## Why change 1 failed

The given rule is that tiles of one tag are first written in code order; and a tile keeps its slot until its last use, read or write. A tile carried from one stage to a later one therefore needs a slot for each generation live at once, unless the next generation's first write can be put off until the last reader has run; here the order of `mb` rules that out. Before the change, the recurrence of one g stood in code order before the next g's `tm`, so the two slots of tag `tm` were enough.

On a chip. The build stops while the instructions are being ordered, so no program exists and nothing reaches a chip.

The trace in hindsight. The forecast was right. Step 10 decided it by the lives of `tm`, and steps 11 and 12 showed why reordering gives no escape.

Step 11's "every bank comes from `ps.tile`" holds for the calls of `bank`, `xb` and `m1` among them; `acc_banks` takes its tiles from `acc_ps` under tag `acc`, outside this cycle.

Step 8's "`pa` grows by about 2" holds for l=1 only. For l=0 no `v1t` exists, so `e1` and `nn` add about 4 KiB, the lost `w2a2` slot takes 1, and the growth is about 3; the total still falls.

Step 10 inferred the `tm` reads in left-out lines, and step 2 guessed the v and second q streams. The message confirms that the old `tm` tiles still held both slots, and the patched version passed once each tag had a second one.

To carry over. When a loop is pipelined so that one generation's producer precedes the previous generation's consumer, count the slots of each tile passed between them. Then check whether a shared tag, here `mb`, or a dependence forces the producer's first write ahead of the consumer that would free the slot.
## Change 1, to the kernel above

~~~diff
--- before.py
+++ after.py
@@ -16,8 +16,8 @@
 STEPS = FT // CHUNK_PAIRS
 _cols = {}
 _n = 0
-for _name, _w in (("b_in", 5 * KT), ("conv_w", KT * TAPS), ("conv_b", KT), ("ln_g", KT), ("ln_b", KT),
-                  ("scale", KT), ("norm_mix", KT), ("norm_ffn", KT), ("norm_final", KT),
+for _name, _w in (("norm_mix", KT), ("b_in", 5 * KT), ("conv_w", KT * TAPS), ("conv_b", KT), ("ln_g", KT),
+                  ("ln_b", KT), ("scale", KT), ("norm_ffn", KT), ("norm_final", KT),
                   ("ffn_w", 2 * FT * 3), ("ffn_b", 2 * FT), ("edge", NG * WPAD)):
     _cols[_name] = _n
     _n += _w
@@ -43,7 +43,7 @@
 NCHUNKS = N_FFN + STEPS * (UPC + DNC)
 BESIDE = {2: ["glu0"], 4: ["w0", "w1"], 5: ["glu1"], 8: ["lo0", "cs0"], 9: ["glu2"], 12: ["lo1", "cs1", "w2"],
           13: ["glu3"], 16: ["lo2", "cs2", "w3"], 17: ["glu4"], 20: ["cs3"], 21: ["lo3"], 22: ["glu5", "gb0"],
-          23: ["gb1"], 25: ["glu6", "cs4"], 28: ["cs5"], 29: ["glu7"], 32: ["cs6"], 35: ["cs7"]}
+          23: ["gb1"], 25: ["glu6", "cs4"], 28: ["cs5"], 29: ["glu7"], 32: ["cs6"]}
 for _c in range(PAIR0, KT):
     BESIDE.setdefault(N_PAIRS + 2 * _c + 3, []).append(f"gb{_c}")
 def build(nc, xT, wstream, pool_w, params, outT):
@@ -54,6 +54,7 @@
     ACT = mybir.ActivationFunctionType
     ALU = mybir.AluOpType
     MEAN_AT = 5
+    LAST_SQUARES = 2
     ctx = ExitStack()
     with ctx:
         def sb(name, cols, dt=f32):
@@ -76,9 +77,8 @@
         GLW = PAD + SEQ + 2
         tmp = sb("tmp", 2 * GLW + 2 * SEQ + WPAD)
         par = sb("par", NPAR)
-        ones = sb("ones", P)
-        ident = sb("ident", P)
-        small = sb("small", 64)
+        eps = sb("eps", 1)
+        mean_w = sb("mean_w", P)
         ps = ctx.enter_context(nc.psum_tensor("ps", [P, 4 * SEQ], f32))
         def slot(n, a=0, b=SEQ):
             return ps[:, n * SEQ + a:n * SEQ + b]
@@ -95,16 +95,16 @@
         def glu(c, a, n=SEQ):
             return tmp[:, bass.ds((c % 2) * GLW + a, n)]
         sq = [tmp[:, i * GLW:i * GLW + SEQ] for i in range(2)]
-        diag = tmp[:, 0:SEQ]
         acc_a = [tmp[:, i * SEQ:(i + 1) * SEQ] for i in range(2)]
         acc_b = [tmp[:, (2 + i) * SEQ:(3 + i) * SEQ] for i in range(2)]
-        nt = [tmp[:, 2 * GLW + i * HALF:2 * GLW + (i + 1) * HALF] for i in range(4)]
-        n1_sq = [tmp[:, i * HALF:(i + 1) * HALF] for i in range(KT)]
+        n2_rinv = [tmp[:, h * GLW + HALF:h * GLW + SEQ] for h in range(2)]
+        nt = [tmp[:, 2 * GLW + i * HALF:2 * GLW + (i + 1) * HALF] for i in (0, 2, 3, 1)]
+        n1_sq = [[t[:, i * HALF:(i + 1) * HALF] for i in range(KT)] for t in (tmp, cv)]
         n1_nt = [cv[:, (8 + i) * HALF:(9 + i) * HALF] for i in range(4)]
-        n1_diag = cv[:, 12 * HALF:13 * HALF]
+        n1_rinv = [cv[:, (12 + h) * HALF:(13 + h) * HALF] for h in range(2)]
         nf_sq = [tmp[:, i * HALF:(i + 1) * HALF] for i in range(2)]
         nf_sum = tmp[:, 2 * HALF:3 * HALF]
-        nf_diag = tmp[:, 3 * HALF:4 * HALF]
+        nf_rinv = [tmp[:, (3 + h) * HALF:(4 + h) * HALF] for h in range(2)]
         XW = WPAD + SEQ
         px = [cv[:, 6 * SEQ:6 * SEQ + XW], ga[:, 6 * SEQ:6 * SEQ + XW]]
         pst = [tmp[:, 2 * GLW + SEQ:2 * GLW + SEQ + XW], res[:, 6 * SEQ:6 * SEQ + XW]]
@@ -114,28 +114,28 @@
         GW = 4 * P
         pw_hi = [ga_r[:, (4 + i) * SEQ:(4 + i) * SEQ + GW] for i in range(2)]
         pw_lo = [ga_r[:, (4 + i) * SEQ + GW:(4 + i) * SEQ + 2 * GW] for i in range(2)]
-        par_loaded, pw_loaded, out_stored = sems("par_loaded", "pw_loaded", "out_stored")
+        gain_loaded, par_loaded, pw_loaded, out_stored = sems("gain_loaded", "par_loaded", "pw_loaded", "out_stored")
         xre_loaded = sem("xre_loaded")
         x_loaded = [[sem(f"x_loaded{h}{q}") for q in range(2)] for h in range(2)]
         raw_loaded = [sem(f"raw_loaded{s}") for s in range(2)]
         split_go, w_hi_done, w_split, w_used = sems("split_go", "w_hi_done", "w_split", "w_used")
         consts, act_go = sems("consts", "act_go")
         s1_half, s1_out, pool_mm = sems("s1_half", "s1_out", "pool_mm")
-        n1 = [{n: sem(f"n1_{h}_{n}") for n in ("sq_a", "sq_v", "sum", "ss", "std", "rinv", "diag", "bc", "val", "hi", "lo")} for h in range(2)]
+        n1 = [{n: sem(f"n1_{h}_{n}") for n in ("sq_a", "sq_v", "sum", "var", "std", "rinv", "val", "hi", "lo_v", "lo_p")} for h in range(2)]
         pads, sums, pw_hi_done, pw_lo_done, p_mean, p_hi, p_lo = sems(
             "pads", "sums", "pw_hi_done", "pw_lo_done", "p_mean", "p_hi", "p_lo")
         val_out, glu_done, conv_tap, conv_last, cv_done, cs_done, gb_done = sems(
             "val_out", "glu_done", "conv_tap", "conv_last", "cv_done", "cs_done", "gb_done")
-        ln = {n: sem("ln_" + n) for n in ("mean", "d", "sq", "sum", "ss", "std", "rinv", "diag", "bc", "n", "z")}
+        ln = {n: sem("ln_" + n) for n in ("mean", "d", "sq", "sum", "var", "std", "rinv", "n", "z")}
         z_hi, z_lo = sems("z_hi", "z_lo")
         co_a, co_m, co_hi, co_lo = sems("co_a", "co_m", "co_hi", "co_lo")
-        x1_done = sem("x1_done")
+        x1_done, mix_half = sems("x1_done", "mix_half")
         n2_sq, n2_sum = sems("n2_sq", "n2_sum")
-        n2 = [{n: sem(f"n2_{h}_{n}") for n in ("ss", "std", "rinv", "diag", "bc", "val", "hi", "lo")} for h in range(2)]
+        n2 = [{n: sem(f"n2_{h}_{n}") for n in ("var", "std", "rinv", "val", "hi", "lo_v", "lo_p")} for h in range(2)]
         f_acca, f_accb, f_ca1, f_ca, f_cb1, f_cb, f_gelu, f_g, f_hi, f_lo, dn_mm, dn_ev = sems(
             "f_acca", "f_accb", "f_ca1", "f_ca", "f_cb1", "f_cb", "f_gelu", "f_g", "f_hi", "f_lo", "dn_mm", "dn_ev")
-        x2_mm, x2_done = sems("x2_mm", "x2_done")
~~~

→ **Exercise**
The lines from the top of the data above down to the line containing "The given rule" are to be copied exactly; no other line should appear.

→ **Solution for this task**
## Why change 1 failed

The given rule is that tiles of one tag are first written in code order; and a tile keeps its slot until its last use, read or write. A tile carried from one stage to a later one therefore needs a slot for each generation live at once, unless the next generation's first write can be put off until the last reader has run; here the order of `mb` rules that out. Before the change, the recurrence of one g stood in code order before the next g's `tm`, so the two slots of tag `tm` were enough.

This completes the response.